What you have to do:
Beginning with the line that holds "The version deadlocked." in the data below, give again every line through the one that holds "Tile s4_2186_12544 (needed", exactly as written.

═══ Records provided ═══

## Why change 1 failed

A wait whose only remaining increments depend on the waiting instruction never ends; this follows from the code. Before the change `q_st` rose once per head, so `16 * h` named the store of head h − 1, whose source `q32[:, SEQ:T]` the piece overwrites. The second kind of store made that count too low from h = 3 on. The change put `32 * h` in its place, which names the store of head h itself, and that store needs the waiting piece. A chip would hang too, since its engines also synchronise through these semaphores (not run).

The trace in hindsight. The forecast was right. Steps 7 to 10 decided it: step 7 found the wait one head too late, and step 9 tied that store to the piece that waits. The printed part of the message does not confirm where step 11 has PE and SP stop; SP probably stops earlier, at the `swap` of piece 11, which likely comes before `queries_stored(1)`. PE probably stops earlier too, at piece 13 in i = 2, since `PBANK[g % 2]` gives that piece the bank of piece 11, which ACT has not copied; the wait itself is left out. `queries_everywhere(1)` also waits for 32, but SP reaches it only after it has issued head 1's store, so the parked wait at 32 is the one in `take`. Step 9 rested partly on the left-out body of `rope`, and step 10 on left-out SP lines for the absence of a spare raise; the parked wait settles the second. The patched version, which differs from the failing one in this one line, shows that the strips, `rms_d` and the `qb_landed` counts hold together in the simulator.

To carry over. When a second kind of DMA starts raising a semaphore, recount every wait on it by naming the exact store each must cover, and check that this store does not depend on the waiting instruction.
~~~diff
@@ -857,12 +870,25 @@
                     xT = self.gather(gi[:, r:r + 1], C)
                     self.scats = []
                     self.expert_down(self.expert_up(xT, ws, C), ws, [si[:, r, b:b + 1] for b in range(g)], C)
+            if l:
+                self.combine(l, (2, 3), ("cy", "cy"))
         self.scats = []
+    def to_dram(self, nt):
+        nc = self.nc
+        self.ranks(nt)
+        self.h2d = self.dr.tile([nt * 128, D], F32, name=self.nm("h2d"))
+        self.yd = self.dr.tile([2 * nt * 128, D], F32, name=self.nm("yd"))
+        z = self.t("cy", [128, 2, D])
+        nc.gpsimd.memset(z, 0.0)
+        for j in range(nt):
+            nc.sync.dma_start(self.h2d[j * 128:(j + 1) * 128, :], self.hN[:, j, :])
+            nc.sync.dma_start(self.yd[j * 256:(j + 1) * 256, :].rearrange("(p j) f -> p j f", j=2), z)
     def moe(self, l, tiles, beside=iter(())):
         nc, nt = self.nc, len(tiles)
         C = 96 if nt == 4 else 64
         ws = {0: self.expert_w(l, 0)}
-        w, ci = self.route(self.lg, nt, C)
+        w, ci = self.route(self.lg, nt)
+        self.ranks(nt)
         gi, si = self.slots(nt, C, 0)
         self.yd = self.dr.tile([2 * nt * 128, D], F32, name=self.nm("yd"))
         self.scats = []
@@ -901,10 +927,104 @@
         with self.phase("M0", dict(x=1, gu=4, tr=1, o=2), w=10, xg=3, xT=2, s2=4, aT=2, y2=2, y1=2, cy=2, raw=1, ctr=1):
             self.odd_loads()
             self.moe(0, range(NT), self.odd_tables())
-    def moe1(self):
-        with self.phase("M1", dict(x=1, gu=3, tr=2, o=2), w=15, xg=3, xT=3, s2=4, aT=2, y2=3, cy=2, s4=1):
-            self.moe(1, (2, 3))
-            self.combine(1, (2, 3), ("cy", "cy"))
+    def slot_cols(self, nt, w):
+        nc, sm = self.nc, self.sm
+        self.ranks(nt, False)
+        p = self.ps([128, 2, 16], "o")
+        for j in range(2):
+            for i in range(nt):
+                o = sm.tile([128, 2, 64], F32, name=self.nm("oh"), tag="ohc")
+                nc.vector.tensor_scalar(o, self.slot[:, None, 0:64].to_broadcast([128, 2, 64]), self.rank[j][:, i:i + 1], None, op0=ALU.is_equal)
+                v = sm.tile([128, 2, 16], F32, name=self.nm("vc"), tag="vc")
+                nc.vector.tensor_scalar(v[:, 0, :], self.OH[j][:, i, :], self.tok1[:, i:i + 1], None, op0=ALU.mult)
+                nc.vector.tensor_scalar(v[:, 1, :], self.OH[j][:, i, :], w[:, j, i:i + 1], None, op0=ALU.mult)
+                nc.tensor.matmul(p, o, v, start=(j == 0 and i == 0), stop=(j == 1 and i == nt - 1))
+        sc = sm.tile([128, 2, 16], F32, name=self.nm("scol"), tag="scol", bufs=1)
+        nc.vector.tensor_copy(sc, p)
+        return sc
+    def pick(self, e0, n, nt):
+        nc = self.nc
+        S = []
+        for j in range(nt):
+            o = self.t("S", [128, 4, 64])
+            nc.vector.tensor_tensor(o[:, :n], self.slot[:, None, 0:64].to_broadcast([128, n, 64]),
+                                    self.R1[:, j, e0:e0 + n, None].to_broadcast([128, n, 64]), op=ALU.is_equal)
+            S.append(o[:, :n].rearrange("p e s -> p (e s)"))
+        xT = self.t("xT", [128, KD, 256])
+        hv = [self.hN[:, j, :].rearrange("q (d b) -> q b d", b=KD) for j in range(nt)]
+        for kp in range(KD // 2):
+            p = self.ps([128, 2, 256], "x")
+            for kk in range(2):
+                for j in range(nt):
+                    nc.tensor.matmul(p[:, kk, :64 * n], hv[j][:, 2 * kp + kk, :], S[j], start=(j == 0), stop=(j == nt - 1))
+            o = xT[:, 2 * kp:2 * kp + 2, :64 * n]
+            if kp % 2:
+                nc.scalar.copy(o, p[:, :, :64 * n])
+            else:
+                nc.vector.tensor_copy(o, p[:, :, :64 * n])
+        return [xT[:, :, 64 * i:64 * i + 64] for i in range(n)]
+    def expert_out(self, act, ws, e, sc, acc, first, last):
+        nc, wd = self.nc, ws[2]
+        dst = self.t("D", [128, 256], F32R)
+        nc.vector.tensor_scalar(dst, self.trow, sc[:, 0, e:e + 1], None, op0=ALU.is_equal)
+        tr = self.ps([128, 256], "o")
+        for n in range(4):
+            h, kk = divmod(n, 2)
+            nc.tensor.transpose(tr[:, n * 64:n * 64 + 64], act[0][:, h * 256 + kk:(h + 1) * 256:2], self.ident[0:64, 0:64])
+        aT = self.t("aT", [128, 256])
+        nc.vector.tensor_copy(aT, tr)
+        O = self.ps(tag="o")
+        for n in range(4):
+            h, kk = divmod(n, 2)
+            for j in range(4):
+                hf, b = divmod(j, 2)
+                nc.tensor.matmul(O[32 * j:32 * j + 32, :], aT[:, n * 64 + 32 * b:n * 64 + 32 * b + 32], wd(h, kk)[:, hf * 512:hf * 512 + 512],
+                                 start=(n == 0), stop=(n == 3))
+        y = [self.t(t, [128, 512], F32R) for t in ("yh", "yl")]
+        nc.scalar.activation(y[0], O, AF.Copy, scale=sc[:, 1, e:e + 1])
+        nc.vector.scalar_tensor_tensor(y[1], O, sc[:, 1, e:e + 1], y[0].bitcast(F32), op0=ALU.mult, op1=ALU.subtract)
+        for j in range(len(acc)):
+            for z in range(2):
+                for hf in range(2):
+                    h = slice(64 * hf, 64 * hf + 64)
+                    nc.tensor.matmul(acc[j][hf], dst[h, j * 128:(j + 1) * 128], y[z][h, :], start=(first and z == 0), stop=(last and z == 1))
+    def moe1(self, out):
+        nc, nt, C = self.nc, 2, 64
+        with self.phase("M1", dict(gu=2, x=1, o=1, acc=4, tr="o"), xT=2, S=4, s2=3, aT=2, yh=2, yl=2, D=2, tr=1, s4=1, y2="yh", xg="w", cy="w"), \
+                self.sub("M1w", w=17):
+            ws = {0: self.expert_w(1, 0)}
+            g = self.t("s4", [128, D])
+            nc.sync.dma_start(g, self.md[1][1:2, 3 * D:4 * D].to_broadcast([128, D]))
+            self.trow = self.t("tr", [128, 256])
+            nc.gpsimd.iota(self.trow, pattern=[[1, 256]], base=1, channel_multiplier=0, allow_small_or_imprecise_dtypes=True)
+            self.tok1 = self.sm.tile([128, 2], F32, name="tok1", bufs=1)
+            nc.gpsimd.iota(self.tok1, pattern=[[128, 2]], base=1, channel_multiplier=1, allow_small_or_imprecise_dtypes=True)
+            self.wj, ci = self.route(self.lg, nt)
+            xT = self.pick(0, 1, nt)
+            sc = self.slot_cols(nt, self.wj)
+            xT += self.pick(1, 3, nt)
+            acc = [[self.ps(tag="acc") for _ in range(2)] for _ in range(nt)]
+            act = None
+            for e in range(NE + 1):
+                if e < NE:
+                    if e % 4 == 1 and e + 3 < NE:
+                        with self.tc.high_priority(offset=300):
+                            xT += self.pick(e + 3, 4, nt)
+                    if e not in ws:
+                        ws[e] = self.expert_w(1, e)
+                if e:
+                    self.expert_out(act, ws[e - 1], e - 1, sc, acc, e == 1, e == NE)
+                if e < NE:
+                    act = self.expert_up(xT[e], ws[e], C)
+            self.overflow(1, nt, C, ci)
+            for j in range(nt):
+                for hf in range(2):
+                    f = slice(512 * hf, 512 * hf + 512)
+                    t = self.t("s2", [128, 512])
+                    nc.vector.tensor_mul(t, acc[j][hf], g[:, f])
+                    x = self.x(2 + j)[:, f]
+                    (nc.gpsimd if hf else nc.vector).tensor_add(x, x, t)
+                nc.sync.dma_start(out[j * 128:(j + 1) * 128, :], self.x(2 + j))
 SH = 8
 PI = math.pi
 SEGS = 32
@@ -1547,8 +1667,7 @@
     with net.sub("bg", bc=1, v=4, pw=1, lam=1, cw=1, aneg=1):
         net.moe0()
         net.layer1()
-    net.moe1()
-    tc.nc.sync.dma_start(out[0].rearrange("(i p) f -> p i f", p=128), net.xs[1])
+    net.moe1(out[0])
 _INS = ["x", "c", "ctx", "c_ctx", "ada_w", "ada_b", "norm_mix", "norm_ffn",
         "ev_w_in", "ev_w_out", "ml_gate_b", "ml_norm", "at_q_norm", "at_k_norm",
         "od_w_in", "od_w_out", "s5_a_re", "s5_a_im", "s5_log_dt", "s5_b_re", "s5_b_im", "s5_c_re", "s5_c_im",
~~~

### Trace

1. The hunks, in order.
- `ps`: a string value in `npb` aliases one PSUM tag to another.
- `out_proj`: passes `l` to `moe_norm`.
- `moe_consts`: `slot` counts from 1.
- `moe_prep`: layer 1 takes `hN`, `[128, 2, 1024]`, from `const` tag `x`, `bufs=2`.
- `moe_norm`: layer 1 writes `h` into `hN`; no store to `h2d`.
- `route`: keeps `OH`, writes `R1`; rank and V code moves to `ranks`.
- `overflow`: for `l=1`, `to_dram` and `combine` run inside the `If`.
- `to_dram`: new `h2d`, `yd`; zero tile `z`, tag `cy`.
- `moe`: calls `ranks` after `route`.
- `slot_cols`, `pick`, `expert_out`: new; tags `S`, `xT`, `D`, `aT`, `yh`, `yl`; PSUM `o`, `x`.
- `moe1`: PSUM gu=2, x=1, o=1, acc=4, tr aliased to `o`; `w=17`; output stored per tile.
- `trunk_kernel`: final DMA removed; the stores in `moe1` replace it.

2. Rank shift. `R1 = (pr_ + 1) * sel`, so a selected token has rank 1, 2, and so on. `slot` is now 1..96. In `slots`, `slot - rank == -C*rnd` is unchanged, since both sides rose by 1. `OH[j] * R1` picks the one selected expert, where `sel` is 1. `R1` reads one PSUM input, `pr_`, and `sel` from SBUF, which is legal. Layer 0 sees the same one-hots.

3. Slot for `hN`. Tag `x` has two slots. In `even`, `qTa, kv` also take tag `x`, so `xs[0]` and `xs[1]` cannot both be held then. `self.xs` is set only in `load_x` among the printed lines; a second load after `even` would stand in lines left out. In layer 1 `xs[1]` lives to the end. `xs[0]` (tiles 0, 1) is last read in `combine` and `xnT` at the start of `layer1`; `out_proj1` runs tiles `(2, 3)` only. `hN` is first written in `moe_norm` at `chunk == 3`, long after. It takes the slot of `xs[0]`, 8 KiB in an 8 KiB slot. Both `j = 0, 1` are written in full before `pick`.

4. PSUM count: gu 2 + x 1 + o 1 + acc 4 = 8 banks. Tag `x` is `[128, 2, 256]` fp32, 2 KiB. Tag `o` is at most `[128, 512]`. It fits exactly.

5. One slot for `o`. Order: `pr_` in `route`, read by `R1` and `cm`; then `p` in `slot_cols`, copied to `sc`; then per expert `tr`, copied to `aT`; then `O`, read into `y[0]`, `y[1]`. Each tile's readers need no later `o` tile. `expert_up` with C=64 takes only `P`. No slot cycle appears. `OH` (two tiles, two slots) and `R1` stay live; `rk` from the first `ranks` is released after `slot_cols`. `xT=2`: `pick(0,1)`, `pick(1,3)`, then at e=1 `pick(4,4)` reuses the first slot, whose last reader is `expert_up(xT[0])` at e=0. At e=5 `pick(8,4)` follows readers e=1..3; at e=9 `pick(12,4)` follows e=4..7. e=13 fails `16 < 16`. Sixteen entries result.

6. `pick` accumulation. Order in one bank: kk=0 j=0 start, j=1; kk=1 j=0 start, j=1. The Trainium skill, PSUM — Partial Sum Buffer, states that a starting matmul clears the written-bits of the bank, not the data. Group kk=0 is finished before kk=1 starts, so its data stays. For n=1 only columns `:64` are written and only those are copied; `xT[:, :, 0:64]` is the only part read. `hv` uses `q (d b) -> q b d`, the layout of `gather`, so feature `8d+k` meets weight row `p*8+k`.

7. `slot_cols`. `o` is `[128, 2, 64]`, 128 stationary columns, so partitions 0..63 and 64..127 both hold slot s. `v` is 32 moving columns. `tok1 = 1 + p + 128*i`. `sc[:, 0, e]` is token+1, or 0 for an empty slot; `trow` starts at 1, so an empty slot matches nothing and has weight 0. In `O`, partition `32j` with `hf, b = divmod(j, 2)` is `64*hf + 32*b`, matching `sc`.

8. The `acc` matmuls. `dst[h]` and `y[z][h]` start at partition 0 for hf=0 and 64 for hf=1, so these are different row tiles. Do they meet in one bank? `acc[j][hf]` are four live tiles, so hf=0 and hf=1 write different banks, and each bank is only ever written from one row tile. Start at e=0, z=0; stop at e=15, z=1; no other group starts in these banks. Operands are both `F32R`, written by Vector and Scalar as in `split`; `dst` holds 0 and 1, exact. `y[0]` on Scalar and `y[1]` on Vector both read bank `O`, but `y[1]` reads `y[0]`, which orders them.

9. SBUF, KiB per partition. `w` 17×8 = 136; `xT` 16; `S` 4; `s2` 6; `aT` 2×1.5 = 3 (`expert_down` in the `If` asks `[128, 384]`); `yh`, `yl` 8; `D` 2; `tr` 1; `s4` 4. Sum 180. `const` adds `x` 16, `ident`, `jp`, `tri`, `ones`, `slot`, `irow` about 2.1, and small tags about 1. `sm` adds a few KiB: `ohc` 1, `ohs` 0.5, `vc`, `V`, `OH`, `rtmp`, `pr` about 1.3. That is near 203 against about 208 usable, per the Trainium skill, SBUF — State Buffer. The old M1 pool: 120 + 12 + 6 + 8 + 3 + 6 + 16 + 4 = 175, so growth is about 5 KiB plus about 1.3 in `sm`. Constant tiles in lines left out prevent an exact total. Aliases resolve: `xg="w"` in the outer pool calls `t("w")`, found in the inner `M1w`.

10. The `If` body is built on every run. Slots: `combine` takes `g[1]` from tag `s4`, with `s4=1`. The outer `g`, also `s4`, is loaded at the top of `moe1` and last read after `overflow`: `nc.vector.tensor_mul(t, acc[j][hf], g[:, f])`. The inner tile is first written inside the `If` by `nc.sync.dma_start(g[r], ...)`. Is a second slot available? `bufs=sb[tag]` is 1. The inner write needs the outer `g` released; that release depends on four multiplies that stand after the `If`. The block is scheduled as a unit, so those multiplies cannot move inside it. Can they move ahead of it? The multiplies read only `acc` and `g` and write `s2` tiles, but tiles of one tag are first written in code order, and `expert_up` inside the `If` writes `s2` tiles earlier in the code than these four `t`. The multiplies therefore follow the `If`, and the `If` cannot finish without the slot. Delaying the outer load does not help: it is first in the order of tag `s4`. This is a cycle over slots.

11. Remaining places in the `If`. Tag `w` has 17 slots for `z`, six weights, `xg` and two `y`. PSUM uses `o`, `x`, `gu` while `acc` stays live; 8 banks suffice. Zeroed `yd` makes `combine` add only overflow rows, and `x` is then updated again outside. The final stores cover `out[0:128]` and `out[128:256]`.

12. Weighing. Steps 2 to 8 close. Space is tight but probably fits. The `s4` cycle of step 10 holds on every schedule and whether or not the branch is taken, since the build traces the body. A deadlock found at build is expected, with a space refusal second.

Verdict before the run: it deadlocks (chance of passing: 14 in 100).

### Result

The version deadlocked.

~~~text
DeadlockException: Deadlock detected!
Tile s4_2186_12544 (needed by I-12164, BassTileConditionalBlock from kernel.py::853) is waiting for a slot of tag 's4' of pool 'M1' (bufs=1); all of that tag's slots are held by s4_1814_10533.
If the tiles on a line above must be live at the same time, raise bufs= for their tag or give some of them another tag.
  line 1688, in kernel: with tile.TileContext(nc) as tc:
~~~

═══

Result below:
The version deadlocked.

~~~text
DeadlockException: Deadlock detected!
Tile s4_2186_12544 (needed by I-12164, BassTileConditionalBlock from kernel.py::853) is waiting for a slot of tag 's4' of pool 'M1' (bufs=1); all of that tag's slots are held by s4_1814_10533.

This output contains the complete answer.